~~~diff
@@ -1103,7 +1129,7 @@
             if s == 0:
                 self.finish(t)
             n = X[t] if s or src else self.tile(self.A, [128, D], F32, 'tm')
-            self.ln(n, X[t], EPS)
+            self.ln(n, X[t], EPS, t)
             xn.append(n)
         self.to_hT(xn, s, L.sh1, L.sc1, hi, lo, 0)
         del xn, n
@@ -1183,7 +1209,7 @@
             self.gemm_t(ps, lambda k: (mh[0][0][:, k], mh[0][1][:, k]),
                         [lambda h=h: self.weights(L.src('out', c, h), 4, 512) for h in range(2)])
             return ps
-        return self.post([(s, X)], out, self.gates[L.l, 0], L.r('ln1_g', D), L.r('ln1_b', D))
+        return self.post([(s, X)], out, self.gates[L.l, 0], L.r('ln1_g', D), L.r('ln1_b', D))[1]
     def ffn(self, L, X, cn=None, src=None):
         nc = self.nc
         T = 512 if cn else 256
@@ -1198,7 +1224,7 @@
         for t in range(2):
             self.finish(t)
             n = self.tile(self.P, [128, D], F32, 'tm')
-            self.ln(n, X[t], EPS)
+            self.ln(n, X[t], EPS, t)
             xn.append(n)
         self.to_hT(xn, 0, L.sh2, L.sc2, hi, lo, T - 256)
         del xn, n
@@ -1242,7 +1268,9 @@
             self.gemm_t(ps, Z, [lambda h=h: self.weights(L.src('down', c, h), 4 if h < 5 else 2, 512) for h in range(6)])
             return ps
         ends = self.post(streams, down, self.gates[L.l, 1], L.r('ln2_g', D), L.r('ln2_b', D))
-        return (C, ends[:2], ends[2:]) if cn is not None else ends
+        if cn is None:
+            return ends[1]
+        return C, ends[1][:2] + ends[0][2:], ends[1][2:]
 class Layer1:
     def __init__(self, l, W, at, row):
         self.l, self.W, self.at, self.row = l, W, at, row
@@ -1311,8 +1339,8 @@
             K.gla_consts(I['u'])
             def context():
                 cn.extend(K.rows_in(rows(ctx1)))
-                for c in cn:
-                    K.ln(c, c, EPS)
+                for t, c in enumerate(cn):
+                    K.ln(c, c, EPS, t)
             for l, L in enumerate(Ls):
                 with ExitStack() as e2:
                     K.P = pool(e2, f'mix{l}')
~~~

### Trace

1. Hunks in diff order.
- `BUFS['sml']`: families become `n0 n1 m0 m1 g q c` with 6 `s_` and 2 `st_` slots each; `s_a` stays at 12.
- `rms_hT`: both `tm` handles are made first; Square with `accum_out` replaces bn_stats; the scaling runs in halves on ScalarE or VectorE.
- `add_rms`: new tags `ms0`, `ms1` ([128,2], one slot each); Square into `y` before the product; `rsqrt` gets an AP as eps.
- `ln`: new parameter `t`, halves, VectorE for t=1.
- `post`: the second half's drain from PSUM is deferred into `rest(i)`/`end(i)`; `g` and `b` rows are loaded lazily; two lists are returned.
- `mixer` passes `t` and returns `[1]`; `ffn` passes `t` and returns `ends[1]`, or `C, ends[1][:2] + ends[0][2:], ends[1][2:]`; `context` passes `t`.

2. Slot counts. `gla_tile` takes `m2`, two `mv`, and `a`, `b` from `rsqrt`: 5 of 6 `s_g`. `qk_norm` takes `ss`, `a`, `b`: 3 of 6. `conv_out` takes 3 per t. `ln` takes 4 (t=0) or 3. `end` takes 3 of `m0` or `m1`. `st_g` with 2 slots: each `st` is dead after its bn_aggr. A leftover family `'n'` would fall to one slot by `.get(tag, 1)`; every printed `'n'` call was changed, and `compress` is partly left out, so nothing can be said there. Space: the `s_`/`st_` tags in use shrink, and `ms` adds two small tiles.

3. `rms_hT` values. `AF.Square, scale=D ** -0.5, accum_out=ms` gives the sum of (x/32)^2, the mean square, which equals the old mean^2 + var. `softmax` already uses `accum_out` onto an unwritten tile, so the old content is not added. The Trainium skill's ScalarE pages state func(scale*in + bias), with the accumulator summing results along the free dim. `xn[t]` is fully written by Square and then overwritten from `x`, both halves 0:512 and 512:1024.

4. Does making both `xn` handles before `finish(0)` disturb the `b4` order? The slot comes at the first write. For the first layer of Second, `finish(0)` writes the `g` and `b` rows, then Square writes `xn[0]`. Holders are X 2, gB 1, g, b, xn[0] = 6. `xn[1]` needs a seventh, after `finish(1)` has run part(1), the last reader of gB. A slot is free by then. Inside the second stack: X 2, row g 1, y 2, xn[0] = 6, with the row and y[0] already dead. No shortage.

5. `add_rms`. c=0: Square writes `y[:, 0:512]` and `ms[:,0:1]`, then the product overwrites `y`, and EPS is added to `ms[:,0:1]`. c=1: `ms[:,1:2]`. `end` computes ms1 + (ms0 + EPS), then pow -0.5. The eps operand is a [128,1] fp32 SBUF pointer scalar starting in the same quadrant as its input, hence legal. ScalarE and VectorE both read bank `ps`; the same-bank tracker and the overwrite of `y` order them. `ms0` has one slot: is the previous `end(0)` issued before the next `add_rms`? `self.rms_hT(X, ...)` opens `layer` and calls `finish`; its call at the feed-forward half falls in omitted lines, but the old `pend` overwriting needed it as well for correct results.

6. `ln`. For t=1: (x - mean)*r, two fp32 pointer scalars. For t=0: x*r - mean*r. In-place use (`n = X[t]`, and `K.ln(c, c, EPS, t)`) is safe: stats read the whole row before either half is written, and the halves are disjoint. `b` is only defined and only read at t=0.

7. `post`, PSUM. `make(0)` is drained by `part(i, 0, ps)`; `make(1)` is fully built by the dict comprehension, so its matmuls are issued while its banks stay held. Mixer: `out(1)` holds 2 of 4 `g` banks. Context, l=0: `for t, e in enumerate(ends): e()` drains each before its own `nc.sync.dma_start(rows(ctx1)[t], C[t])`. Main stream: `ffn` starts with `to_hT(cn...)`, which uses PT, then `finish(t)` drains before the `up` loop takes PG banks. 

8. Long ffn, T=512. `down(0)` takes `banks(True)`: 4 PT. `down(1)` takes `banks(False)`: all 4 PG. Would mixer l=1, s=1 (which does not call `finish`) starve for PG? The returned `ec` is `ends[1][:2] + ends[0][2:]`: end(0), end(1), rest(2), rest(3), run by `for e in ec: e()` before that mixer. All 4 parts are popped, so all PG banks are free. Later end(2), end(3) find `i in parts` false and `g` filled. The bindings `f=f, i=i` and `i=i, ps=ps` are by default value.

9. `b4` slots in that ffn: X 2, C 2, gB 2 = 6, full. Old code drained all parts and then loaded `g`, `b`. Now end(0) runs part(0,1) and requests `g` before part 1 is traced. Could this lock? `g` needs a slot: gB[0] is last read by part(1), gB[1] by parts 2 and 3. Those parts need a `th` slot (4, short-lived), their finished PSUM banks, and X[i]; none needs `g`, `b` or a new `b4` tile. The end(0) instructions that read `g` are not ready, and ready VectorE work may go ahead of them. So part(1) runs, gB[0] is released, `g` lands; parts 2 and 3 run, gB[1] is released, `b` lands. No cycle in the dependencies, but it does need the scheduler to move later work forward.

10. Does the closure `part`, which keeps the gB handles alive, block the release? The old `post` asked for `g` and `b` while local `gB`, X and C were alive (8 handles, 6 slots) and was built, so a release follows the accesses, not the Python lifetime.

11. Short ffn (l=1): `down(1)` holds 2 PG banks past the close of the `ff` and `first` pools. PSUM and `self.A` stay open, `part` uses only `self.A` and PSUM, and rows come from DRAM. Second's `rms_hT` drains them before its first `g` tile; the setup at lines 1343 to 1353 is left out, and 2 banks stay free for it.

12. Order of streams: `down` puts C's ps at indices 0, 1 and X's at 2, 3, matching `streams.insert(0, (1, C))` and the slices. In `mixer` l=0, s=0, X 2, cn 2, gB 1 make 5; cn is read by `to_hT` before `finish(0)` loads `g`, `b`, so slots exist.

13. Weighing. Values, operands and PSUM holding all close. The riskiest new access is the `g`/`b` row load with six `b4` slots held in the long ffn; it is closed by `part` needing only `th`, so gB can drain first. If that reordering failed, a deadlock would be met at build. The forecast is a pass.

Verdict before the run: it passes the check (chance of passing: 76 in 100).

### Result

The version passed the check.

WORK TASK. Above are the records; from them, give again exactly the lines from the one containing "ScalarE or VectorE." through the one containing "VectorE for t=1.", both included.

TASK OUTPUT.
- `rms_hT`: both `tm` handles are made first; Square with `accum_out` replaces bn_stats; the scaling runs in halves on ScalarE or VectorE.
- `add_rms`: new tags `ms0`, `ms1` ([128,2], one slot each); Square into `y` before the product; `rsqrt` gets an AP as eps.
- `ln`: new parameter `t`, halves, VectorE for t=1.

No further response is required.